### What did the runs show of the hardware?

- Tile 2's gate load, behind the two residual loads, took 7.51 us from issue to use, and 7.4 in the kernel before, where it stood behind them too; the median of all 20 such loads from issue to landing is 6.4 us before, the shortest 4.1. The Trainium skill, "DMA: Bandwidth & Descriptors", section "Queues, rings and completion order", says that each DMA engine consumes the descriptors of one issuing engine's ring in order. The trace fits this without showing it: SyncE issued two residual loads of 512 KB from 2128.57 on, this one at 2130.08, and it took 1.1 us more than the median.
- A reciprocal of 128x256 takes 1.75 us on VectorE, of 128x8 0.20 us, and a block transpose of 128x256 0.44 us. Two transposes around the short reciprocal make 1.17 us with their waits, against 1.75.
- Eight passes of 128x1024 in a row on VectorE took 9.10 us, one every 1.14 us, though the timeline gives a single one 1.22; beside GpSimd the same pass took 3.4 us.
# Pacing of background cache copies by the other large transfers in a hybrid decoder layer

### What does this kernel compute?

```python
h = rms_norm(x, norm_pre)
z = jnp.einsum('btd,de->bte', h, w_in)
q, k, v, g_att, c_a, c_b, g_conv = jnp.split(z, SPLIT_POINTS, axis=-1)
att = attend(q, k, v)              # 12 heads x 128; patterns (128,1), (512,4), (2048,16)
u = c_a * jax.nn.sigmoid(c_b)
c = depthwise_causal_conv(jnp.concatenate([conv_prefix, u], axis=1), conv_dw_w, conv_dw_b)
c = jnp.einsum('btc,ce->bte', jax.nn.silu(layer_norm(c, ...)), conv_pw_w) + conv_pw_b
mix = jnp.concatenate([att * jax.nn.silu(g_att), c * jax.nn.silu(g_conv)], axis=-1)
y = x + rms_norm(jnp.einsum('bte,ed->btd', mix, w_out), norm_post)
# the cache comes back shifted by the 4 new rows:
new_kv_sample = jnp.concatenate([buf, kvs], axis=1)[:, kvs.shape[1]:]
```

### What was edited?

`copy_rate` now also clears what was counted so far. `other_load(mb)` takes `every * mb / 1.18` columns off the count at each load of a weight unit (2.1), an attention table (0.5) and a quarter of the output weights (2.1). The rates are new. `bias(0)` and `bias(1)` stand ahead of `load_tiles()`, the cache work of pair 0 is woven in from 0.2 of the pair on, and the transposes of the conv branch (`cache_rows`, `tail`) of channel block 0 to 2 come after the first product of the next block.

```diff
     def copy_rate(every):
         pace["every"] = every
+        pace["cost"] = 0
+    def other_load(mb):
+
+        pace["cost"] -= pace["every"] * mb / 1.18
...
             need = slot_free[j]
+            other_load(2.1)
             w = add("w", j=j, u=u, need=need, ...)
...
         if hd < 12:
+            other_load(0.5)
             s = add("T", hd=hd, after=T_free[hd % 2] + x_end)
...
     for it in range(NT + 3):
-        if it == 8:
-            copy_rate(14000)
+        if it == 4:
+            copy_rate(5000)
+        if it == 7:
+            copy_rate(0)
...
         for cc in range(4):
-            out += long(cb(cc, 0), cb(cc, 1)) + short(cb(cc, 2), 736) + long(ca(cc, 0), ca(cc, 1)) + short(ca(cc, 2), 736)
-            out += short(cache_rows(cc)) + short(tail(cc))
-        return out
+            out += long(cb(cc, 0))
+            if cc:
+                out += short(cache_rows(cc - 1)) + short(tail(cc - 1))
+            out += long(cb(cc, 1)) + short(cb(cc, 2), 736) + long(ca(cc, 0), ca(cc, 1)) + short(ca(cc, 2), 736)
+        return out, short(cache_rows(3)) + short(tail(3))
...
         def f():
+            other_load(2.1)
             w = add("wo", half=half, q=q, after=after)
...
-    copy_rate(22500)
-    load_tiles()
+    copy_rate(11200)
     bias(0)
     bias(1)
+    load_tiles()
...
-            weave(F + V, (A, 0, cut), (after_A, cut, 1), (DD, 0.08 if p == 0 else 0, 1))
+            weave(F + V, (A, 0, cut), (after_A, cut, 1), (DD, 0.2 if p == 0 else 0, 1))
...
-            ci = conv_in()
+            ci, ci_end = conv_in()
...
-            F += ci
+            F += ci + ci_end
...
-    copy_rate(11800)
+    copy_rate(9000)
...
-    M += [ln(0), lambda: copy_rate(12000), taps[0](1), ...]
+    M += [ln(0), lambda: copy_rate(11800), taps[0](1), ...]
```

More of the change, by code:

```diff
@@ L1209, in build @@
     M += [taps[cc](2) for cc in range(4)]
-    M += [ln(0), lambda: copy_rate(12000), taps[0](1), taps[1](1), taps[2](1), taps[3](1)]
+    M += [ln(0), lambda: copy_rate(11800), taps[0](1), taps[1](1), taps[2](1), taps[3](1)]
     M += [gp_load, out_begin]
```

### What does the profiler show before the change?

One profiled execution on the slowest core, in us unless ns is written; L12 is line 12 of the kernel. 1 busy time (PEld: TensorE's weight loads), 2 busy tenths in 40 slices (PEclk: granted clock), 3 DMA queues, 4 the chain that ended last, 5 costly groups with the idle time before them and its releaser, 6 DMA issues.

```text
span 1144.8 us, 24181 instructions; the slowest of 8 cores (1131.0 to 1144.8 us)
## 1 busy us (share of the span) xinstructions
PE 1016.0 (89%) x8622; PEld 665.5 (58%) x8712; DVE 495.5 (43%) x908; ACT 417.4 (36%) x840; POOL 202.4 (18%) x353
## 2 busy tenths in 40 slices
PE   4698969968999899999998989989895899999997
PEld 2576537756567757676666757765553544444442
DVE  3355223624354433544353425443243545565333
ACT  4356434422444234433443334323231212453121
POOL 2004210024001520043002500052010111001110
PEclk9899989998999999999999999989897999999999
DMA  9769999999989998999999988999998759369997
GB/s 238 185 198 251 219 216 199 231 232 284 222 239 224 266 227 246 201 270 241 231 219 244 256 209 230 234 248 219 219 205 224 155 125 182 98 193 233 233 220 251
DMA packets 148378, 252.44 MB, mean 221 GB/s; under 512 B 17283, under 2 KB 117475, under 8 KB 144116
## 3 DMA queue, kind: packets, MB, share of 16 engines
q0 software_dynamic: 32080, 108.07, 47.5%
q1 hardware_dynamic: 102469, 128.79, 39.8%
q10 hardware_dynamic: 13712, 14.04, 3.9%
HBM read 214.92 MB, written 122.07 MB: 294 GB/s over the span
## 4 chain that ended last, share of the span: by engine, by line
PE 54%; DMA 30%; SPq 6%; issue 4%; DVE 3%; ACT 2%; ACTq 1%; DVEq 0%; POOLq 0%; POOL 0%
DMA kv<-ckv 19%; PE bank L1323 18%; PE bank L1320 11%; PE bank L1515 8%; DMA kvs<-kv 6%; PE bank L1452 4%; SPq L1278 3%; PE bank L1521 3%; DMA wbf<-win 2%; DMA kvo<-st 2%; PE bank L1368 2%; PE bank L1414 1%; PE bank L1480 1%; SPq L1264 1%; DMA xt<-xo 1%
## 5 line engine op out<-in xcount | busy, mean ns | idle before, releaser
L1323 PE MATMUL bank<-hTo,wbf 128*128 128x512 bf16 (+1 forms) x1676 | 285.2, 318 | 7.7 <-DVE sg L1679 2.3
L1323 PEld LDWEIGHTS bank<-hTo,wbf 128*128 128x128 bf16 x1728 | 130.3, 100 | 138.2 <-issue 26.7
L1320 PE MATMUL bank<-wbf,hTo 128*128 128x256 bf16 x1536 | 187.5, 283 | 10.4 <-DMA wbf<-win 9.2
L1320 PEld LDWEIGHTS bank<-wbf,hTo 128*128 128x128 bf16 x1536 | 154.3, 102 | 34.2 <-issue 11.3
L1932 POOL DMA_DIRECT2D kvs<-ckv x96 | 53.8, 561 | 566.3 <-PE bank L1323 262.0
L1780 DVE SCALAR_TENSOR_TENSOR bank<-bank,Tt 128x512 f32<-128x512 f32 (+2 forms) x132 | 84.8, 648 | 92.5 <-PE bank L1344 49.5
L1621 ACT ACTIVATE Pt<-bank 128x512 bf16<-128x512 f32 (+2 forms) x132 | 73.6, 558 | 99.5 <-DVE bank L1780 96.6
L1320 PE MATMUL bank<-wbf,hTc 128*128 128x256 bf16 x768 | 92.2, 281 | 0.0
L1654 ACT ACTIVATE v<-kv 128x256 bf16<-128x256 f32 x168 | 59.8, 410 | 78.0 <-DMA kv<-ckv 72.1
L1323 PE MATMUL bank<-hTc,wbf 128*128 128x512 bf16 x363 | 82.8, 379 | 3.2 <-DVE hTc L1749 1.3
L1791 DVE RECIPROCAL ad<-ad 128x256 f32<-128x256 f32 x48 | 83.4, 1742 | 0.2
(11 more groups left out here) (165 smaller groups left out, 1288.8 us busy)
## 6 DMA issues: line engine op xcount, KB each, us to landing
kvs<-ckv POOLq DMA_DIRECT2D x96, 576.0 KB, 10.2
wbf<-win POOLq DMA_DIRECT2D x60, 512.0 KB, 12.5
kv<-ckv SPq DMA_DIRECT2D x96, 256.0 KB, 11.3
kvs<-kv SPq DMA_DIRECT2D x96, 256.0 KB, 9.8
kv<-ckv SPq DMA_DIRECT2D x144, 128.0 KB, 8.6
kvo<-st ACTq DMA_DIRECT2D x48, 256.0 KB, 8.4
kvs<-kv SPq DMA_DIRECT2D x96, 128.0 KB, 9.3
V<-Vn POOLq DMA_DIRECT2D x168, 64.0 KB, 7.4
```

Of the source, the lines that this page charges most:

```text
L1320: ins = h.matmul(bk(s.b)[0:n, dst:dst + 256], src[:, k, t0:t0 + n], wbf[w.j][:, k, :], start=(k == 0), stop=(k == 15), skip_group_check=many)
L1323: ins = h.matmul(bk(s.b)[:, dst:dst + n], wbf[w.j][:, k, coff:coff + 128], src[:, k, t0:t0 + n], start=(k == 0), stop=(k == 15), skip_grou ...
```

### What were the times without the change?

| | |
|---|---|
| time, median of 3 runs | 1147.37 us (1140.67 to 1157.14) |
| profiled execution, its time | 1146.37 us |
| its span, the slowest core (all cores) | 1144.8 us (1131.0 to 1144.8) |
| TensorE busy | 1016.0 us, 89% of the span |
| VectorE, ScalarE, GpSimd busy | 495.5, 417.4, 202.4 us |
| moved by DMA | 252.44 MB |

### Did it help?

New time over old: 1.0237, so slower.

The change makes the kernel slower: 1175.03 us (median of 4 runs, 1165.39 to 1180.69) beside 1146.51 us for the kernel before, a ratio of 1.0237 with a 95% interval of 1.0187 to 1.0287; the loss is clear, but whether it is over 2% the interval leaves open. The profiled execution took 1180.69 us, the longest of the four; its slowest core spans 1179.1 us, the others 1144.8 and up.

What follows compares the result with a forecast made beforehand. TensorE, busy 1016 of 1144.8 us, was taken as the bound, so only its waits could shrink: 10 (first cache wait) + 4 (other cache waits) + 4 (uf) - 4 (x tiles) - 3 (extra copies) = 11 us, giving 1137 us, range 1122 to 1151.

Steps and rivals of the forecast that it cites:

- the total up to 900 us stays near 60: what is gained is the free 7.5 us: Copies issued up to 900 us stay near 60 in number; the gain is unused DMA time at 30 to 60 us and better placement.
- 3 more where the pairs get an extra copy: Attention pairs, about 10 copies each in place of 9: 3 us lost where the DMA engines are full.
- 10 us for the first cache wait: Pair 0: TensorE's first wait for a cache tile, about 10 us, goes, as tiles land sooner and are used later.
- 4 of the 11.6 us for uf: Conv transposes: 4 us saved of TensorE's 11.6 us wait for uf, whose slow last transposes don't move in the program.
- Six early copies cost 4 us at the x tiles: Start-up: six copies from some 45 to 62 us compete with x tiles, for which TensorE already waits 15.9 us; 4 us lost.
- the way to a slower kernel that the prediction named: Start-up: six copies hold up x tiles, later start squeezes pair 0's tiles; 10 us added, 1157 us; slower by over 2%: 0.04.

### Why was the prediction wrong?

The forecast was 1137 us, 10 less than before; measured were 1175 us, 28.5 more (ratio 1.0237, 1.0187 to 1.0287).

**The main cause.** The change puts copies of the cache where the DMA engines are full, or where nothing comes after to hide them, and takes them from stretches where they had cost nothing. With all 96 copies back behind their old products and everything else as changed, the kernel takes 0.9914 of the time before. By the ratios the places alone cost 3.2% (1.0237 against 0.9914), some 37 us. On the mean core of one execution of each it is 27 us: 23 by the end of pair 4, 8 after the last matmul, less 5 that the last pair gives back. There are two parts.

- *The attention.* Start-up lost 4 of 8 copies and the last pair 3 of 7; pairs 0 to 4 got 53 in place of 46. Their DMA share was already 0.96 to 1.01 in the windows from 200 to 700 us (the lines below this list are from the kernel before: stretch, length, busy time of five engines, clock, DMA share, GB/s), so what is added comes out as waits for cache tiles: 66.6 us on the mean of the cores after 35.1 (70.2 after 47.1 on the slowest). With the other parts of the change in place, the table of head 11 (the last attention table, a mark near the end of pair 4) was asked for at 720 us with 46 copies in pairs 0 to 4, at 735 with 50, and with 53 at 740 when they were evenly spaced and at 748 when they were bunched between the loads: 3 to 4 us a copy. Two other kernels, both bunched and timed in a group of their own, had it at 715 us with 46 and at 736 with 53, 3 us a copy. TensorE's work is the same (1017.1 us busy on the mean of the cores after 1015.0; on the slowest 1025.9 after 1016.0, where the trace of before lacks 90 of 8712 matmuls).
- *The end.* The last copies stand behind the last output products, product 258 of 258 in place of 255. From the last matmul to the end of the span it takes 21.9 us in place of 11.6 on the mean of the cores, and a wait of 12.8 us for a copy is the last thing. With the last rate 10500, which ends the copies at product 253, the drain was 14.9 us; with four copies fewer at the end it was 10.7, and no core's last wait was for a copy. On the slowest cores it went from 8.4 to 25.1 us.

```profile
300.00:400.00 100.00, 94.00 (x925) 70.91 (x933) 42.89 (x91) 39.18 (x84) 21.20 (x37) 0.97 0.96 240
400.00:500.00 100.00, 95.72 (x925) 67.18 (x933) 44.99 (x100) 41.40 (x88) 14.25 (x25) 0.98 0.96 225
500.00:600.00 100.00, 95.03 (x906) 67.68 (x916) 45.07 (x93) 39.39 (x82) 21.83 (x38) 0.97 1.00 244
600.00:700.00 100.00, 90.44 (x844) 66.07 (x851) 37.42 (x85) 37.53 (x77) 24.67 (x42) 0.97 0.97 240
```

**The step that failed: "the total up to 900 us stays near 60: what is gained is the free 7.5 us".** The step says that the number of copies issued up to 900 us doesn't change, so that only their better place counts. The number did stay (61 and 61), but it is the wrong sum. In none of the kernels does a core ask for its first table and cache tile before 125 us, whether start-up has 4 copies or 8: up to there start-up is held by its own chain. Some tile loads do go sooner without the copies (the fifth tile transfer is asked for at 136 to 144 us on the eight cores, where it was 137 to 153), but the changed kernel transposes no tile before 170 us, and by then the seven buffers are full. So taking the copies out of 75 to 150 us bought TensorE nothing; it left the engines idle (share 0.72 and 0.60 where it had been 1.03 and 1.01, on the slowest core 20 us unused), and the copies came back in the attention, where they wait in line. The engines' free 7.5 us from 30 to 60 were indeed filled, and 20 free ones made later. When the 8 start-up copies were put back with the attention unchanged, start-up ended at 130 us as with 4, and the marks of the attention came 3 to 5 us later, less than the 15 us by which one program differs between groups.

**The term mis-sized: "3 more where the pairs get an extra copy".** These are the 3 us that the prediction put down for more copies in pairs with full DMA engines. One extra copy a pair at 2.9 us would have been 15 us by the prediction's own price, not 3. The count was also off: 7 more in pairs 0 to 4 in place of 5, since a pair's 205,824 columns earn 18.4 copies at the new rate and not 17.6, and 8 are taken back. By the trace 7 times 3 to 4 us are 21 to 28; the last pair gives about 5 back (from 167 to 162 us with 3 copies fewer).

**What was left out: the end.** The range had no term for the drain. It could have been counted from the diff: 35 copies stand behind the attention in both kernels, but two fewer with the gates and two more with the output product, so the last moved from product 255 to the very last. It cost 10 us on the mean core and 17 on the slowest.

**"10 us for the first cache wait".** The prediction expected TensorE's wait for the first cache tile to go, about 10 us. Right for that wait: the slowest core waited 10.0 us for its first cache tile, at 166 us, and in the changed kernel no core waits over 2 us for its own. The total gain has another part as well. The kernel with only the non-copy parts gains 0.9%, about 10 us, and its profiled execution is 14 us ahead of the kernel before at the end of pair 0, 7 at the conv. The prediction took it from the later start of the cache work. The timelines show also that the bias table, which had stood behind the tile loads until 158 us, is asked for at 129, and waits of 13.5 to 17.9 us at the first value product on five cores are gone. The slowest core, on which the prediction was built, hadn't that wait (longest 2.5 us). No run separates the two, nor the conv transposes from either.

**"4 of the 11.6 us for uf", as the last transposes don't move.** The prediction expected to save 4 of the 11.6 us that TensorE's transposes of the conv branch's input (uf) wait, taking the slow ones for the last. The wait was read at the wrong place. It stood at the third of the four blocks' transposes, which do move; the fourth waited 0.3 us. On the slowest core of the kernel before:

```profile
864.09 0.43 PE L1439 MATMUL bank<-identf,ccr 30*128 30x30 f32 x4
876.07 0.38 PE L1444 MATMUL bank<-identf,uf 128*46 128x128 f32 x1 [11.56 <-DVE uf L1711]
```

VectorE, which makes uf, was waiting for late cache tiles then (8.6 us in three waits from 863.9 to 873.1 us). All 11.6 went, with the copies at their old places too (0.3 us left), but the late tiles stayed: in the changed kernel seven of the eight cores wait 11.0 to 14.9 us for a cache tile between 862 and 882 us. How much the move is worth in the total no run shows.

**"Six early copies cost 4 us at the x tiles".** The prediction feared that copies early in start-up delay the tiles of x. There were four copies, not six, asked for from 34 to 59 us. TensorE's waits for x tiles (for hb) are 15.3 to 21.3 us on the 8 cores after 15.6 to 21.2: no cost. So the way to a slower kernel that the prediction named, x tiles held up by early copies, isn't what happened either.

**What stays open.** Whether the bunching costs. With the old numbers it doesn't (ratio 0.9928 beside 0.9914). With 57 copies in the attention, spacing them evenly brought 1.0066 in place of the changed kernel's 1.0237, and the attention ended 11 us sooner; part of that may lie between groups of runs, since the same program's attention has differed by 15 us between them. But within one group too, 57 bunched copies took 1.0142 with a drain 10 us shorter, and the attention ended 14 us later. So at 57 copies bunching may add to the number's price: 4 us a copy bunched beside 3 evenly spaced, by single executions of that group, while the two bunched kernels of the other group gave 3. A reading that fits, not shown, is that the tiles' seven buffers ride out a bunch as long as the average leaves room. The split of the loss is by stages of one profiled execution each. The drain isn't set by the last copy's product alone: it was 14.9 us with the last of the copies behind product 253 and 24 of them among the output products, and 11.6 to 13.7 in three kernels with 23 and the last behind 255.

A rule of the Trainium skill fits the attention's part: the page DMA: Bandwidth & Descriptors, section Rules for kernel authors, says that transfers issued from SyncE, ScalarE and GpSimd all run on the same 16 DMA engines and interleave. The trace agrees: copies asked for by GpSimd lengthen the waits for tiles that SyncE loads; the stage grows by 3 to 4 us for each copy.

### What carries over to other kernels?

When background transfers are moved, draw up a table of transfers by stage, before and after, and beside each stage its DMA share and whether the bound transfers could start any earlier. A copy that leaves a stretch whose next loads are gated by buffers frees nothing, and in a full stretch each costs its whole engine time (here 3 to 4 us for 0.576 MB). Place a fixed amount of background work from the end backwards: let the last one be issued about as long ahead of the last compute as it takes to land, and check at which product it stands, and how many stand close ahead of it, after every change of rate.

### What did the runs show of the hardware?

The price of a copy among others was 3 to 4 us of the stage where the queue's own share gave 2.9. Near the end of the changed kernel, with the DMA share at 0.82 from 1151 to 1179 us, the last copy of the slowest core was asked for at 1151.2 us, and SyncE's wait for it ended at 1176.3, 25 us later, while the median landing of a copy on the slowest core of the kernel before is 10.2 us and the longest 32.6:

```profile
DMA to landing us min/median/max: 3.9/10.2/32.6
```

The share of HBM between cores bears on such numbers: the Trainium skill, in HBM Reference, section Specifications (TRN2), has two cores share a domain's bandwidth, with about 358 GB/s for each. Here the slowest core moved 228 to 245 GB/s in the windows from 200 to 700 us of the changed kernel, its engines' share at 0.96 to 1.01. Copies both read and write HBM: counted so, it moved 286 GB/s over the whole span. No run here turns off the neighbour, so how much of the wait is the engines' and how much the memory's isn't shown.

────────────────

■ TASK DETAILS:
Copy out the lines of the data where the string "loss" occurs.

■ RESULT OF THIS TASK:
The change makes the kernel slower: 1175.03 us (median of 4 runs, 1165.39 to 1180.69) beside 1146.51 us for the kernel before, a ratio of 1.0237 with a 95% interval of 1.0187 to 1.0287; the loss is clear, but whether it is over 2% the interval leaves open. The profiled execution took 1180.69 us, the longest of the four; its slowest core spans 1179.1 us, the others 1144.8 and up.
**What stays open.** Whether the bunching costs. With the old numbers it doesn't (ratio 0.9928 beside 0.9914). With 57 copies in the attention, spacing them evenly brought 1.0066 in place of the changed kernel's 1.0237, and the attention ended 11 us sooner; part of that may lie between groups of runs, since the same program's attention has differed by 15 us between them. But within one group too, 57 bunched copies took 1.0142 with a drain 10 us shorter, and the attention ended 14 us later. So at 57 copies bunching may add to the number's price: 4 us a copy bunched beside 3 evenly spaced, by single executions of that group, while the two bunched kernels of the other group gave 3. A reading that fits, not shown, is that the tiles' seven buffers ride out a bunch as long as the average leaves room. The split of the loss is by stages of one profiled execution each. The drain isn't set by the last copy's product alone: it was 14.9 us with the last of the copies behind product 253 and 24 of them among the output products, and 11.6 to 13.7 in three kernels with 23 and the last behind 255.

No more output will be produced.